▸ EXERCISE: When the line containing "N_A = (DEPTH + 2) // 3" is found in the data below, copy it and each line after it through the line containing "y = xf * lax.rsqrt(jnp.mean(xf", exactly and with no others.

▸ STORED DATA:
>>>

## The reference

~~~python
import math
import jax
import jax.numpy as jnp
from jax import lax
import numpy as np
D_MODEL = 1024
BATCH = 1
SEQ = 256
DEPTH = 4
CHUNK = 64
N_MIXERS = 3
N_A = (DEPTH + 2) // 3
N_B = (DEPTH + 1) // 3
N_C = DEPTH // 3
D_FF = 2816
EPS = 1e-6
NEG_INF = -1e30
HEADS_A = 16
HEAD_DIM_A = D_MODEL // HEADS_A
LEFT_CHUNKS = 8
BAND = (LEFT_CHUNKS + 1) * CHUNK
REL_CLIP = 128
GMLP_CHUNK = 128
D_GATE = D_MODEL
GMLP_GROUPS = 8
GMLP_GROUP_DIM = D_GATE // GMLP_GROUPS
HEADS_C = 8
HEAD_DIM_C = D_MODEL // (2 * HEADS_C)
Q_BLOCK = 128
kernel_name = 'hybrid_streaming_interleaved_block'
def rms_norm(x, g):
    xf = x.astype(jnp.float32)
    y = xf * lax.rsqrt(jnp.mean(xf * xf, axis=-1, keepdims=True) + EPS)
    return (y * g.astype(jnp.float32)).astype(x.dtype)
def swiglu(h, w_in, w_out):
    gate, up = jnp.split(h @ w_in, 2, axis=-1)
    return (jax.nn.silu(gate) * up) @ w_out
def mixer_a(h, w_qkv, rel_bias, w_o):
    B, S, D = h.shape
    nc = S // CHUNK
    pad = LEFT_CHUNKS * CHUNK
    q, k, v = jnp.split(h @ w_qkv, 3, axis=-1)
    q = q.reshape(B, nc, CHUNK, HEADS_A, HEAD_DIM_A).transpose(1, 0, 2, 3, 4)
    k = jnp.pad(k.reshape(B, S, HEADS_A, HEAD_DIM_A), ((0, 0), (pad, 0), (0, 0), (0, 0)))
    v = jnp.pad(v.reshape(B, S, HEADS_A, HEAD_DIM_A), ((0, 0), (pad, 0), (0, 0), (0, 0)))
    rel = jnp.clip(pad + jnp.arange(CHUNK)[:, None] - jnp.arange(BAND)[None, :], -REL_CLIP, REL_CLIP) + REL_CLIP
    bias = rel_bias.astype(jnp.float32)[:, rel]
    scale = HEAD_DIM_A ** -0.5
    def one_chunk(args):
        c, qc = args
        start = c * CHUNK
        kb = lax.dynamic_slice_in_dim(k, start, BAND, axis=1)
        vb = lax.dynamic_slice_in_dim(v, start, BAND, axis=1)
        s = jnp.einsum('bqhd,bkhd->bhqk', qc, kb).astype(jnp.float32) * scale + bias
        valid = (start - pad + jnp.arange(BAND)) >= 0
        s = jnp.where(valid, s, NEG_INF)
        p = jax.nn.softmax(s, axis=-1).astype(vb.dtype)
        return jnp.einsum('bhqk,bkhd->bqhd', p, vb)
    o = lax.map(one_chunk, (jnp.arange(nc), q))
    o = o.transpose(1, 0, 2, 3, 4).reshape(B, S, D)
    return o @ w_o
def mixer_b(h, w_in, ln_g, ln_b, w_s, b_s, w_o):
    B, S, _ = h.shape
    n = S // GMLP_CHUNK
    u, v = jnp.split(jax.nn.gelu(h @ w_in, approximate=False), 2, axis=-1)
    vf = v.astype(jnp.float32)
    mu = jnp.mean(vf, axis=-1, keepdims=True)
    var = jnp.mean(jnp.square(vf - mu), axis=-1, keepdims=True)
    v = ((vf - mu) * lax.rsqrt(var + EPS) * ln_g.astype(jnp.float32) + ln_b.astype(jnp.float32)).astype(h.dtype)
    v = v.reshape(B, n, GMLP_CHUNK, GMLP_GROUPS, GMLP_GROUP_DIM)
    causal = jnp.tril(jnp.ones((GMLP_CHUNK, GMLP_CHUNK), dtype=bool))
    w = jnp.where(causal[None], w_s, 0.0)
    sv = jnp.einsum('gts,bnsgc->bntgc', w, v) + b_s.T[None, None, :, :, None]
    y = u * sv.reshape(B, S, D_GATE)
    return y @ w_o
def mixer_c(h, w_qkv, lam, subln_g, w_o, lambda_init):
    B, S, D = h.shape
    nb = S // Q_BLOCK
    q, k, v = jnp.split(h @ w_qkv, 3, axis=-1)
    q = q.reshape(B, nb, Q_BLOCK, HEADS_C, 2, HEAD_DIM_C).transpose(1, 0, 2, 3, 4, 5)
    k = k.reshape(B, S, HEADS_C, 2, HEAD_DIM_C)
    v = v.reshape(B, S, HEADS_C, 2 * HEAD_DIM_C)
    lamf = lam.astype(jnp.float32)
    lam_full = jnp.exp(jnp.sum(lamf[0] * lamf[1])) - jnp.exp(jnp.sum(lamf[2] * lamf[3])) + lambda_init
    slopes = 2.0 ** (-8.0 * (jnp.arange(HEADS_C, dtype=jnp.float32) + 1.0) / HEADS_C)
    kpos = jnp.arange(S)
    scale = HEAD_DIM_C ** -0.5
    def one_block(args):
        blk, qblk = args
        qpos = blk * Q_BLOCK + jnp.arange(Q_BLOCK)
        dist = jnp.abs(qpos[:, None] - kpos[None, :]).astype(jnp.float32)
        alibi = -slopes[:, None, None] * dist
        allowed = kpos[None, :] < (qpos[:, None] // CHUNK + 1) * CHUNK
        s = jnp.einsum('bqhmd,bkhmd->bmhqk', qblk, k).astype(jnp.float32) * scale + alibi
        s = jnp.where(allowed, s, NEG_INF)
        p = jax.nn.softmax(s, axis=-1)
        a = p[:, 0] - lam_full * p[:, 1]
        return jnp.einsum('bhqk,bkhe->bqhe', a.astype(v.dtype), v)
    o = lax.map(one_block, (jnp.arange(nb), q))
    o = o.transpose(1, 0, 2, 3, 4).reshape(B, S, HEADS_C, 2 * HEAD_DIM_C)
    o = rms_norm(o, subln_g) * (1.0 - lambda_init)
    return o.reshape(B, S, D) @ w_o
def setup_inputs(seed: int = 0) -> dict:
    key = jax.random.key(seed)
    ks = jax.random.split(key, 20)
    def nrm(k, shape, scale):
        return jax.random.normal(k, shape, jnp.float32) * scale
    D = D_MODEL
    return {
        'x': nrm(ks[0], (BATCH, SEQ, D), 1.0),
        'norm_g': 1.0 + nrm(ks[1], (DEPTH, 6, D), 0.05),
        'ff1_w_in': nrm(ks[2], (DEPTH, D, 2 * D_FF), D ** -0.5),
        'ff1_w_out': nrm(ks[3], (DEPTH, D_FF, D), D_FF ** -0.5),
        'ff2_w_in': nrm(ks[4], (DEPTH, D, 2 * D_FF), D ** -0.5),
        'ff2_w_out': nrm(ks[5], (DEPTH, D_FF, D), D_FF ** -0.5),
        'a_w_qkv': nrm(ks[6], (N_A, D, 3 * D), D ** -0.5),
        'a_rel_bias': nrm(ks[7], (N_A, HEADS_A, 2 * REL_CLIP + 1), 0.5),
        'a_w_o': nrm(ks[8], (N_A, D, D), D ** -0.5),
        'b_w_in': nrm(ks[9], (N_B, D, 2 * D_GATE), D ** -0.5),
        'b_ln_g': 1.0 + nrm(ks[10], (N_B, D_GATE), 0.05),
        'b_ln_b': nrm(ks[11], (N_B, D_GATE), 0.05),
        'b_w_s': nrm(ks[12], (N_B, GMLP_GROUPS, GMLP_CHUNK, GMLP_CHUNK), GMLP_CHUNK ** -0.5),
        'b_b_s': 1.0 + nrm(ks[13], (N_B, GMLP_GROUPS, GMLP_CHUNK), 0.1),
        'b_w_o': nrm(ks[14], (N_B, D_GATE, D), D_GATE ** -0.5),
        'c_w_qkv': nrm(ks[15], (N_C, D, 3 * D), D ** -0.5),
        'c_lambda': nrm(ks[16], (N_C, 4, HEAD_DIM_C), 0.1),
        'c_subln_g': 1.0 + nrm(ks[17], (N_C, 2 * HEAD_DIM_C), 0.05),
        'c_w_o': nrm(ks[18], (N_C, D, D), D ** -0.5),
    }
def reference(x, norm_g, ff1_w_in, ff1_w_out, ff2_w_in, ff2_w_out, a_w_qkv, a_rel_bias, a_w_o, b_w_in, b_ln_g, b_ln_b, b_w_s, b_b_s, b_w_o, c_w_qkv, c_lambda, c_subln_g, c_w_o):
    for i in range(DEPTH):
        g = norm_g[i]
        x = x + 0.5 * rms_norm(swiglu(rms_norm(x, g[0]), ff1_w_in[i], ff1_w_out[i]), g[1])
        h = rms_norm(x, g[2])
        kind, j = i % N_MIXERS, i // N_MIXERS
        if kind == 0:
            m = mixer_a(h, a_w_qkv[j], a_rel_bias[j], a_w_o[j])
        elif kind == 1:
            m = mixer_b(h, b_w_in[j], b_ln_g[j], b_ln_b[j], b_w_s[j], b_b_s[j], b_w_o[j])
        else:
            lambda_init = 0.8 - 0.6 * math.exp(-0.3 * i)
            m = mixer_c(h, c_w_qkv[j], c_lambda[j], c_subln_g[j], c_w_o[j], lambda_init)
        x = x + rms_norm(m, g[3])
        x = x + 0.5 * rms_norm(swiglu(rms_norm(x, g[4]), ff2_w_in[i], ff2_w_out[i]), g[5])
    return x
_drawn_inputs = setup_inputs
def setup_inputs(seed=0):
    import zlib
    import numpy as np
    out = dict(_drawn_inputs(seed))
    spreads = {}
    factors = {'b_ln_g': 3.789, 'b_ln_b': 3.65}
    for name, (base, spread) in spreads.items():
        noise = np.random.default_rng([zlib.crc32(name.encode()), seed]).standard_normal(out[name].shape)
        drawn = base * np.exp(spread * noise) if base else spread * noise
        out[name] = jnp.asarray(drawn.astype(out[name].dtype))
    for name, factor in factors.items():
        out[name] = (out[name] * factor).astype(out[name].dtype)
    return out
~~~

<<<

▸ EXERCISE RESPONSE:
N_A = (DEPTH + 2) // 3
N_B = (DEPTH + 1) // 3
N_C = DEPTH // 3
D_FF = 2816
EPS = 1e-6
NEG_INF = -1e30
HEADS_A = 16
HEAD_DIM_A = D_MODEL // HEADS_A
LEFT_CHUNKS = 8
BAND = (LEFT_CHUNKS + 1) * CHUNK
REL_CLIP = 128
GMLP_CHUNK = 128
D_GATE = D_MODEL
GMLP_GROUPS = 8
GMLP_GROUP_DIM = D_GATE // GMLP_GROUPS
HEADS_C = 8
HEAD_DIM_C = D_MODEL // (2 * HEADS_C)
Q_BLOCK = 128
kernel_name = 'hybrid_streaming_interleaved_block'
def rms_norm(x, g):
    xf = x.astype(jnp.float32)
    y = xf * lax.rsqrt(jnp.mean(xf * xf, axis=-1, keepdims=True) + EPS)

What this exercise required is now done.